#### What is being asked:
Every line that contains the word "lines" should be copied from the records below.

#### Excerpted data:
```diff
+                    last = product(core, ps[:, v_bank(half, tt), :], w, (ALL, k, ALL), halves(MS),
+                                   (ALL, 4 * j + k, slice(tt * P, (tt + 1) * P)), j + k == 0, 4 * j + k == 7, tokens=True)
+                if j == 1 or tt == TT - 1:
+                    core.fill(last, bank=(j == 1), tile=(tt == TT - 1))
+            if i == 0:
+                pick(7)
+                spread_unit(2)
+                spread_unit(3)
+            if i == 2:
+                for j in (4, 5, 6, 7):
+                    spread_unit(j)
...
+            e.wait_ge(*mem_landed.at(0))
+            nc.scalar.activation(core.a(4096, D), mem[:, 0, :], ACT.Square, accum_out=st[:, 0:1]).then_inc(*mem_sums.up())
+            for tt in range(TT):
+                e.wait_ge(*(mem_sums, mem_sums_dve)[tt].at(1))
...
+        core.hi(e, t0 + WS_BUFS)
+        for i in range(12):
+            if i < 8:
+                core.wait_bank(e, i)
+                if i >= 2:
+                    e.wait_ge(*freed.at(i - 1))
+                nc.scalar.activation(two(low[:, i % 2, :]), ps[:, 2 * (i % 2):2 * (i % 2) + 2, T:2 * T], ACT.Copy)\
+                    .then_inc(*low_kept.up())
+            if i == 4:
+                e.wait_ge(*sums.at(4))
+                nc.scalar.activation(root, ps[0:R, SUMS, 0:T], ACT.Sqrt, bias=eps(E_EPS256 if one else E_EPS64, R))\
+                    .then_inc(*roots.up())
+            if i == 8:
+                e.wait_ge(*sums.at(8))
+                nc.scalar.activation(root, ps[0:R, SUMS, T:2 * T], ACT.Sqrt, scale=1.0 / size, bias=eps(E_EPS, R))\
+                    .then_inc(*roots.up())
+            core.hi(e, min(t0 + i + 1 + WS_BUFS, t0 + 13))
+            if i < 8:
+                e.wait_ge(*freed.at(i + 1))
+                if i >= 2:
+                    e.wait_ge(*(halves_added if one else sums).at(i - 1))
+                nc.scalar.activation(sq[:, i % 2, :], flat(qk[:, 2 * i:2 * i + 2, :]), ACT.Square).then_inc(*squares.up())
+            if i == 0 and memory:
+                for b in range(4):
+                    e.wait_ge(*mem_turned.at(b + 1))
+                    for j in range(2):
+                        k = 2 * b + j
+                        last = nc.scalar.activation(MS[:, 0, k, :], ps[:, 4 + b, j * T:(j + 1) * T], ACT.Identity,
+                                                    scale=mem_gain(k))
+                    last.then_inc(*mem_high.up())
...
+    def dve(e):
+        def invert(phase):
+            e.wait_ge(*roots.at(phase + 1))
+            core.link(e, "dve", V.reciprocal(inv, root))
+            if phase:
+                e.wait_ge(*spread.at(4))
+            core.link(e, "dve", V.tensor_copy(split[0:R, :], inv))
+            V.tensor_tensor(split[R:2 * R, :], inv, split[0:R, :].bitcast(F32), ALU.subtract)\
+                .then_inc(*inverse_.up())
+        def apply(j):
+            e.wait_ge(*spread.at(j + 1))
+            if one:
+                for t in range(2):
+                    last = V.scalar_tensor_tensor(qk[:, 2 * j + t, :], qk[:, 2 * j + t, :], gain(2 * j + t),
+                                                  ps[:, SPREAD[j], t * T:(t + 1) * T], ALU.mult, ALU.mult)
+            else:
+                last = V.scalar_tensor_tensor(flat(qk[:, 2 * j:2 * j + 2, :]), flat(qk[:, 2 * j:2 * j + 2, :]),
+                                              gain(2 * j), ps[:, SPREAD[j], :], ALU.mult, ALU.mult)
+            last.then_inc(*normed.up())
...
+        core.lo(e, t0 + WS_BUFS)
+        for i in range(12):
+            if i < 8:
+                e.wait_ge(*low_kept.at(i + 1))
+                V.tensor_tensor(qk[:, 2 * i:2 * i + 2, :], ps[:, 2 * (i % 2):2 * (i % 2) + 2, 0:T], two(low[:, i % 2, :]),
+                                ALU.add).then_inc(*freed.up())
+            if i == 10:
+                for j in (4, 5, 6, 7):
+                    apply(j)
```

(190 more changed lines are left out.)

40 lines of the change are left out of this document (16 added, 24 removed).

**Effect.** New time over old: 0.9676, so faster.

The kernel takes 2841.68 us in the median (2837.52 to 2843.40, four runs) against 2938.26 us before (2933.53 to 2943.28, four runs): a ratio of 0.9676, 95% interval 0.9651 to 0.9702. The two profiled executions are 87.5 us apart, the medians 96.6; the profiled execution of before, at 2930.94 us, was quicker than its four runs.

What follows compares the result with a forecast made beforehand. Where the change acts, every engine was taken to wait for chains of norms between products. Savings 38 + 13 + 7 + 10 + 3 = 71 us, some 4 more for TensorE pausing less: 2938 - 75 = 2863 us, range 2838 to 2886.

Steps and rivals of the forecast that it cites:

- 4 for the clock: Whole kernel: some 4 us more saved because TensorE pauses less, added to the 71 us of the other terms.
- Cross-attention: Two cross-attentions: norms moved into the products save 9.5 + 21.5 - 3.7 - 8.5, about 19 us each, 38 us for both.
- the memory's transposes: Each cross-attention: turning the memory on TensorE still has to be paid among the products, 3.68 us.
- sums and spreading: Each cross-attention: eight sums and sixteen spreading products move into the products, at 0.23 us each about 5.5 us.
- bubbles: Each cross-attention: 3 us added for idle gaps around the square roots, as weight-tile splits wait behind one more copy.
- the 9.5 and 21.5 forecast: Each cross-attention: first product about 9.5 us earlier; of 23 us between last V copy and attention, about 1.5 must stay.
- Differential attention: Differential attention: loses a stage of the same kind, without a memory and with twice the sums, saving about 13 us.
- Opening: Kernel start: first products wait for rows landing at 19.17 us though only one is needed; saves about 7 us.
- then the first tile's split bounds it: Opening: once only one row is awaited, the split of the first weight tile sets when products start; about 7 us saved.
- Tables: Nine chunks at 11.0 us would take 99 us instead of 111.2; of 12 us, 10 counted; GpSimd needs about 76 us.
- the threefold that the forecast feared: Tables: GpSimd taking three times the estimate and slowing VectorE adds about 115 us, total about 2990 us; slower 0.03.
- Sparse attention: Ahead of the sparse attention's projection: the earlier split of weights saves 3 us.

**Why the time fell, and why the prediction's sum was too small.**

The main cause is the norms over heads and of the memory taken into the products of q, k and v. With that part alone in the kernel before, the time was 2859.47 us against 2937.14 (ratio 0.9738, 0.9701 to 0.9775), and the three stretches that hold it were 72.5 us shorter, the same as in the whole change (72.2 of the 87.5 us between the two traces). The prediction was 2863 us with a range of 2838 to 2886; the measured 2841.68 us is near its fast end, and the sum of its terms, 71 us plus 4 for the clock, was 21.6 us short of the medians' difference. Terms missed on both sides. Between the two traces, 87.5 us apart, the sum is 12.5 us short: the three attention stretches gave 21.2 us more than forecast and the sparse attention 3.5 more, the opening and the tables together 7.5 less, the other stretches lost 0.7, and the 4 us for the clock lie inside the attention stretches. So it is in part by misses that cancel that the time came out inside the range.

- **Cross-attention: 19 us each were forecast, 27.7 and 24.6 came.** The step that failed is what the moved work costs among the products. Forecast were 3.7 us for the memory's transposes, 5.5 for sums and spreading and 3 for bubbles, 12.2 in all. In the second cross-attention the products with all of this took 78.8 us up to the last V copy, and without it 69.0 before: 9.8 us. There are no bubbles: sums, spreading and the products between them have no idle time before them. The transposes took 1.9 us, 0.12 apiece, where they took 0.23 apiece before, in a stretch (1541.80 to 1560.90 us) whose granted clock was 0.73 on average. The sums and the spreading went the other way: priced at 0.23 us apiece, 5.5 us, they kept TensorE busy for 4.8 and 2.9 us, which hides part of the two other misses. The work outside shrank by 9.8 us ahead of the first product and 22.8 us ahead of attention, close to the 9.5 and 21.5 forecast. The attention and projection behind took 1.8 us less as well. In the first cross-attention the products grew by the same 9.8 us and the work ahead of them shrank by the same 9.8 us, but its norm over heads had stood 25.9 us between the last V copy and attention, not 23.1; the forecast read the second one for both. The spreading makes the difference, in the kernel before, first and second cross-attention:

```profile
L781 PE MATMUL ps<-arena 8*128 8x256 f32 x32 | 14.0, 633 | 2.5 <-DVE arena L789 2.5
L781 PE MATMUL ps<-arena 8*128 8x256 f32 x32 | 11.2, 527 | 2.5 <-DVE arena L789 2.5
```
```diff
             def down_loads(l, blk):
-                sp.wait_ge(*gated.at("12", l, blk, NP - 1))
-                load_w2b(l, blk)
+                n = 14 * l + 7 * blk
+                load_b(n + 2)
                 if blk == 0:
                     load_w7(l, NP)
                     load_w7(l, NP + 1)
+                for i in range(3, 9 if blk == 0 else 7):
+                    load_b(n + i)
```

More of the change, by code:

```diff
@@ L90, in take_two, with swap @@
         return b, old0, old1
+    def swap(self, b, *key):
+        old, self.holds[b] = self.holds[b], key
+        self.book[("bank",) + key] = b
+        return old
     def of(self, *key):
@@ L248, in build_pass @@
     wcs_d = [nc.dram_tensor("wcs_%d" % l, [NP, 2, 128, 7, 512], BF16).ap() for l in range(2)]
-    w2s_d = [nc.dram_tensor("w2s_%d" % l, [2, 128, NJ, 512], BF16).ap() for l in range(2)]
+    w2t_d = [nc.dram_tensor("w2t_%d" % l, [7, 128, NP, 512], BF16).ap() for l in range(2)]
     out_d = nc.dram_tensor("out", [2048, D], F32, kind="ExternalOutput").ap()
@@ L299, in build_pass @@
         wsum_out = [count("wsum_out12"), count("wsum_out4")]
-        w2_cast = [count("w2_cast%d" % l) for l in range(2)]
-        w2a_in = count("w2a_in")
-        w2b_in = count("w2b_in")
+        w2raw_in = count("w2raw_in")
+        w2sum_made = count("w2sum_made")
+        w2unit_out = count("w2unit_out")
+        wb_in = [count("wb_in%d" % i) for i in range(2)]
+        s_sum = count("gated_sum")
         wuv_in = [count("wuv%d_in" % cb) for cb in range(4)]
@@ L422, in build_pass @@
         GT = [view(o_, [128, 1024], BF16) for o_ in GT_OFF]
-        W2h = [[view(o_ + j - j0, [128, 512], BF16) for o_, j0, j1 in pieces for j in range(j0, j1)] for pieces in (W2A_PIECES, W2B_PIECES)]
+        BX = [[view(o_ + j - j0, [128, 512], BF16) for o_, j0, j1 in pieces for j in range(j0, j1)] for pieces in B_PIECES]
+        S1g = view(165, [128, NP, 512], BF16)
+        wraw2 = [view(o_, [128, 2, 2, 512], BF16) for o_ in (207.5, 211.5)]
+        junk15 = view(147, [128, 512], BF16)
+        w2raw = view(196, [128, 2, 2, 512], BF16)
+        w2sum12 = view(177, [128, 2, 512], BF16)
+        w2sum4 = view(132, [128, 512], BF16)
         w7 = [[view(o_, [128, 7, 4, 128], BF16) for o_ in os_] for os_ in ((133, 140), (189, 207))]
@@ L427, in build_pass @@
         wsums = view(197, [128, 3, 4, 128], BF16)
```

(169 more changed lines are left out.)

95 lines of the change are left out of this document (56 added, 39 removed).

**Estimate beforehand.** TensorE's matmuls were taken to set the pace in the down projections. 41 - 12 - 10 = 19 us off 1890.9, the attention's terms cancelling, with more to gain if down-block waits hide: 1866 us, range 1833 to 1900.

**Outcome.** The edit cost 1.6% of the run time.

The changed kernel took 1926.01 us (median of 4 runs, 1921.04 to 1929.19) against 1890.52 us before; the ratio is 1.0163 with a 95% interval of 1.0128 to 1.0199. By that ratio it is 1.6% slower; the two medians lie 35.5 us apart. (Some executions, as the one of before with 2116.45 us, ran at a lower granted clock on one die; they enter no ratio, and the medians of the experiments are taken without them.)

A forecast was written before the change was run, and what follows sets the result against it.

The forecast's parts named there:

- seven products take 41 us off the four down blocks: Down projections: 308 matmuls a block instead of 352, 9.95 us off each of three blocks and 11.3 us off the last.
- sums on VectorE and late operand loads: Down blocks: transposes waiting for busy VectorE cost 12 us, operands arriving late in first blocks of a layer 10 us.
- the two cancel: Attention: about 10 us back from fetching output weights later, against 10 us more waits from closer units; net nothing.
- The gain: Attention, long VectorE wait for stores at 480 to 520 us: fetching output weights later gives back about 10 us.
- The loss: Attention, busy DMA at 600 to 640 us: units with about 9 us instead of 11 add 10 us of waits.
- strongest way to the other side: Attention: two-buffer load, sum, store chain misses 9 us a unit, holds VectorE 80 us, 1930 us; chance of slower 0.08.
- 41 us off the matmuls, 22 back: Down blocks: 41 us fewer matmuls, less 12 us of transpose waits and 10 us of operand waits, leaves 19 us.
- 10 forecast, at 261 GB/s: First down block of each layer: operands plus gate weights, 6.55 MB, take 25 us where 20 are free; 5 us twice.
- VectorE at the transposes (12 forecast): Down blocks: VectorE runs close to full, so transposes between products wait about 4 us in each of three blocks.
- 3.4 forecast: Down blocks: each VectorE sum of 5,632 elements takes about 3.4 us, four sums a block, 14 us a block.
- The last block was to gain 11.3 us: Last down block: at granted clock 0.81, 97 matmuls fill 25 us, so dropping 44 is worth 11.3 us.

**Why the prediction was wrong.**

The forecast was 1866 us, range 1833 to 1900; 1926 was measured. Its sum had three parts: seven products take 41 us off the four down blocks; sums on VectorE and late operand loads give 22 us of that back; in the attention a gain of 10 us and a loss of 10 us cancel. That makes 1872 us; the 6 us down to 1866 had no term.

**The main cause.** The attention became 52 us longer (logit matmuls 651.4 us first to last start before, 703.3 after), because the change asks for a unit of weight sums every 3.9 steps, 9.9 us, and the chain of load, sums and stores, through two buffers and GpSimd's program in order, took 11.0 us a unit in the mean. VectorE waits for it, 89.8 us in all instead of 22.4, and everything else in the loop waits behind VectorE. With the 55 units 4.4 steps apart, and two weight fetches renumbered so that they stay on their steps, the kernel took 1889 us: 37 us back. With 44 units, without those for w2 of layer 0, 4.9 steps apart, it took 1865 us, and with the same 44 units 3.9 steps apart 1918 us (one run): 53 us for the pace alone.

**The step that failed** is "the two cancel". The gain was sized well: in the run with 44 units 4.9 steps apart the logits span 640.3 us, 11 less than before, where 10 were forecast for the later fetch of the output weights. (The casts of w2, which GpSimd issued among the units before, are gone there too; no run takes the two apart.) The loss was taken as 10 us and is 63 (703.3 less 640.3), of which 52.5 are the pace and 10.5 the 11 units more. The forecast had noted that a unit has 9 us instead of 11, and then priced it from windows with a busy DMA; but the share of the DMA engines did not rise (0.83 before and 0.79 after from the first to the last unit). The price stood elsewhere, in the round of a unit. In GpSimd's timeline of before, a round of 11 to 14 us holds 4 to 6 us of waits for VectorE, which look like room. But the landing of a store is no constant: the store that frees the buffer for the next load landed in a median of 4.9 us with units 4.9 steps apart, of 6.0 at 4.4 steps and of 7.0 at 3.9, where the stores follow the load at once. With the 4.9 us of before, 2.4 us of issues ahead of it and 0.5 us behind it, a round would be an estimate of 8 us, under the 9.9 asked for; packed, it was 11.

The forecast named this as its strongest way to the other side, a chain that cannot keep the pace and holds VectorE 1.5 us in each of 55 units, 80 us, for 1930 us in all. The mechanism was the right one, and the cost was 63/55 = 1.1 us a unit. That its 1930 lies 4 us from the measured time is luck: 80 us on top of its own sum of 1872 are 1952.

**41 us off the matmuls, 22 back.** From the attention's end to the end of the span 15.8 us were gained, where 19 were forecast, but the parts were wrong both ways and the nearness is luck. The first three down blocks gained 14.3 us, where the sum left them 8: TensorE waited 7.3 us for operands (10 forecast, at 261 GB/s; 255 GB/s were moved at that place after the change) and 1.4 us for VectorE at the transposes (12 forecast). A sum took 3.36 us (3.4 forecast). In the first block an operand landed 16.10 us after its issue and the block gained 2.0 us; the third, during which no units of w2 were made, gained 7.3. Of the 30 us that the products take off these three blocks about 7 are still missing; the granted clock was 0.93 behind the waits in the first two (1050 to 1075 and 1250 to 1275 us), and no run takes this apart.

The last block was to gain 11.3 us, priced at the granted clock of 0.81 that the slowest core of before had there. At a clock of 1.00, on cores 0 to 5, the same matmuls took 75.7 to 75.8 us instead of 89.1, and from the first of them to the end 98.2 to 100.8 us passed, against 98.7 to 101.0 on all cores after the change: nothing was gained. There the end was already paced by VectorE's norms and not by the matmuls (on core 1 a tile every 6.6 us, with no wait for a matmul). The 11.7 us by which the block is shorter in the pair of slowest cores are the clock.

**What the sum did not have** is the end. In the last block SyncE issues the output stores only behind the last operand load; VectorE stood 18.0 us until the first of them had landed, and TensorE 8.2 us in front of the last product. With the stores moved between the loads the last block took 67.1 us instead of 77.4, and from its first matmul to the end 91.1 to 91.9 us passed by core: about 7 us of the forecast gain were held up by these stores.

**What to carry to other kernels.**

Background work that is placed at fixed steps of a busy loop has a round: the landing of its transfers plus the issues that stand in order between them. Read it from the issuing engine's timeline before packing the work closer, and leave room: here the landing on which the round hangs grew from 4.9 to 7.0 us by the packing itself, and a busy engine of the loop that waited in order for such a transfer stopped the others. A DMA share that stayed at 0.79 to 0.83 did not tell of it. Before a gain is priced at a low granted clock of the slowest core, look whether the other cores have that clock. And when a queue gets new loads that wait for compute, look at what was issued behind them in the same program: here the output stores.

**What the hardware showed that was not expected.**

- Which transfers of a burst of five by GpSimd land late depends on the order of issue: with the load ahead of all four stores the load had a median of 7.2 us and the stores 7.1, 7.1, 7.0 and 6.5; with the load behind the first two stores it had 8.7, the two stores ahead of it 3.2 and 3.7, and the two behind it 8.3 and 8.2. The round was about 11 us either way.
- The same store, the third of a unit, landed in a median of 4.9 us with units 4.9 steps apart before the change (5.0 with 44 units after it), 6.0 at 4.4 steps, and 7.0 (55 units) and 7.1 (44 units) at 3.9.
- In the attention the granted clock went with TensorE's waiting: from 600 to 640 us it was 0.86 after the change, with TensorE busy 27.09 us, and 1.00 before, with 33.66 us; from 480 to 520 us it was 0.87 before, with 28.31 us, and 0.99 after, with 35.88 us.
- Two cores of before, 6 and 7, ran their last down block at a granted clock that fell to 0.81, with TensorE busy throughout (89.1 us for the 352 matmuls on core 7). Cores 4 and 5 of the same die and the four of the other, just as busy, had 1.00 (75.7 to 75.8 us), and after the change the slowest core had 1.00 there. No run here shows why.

#### Solution:
(190 more changed lines are left out.)
40 lines of the change are left out of this document (16 added, 24 removed).
(169 more changed lines are left out.)
95 lines of the change are left out of this document (56 added, 39 removed).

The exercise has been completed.